● **Task objective**
Would you please copy each line below that includes the string "written"?

● **Information shown**
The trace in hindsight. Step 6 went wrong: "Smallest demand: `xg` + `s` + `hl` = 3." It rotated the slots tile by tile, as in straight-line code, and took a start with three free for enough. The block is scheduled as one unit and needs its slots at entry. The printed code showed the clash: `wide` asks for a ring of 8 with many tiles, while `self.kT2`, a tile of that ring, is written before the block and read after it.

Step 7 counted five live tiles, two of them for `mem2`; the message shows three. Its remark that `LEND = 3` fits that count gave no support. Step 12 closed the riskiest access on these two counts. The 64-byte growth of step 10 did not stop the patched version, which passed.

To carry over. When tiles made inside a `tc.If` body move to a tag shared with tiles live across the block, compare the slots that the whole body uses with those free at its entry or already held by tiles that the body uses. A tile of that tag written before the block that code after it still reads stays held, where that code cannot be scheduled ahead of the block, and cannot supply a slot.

● **Solution to the problem**
The trace in hindsight. Step 6 went wrong: "Smallest demand: `xg` + `s` + `hl` = 3." It rotated the slots tile by tile, as in straight-line code, and took a start with three free for enough. The block is scheduled as one unit and needs its slots at entry. The printed code showed the clash: `wide` asks for a ring of 8 with many tiles, while `self.kT2`, a tile of that ring, is written before the block and read after it.
To carry over. When tiles made inside a `tc.If` body move to a tag shared with tiles live across the block, compare the slots that the whole body uses with those free at its entry or already held by tiles that the body uses. A tile of that tag written before the block that code after it still reads stays held, where that code cannot be scheduled ahead of the block, and cannot supply a slot.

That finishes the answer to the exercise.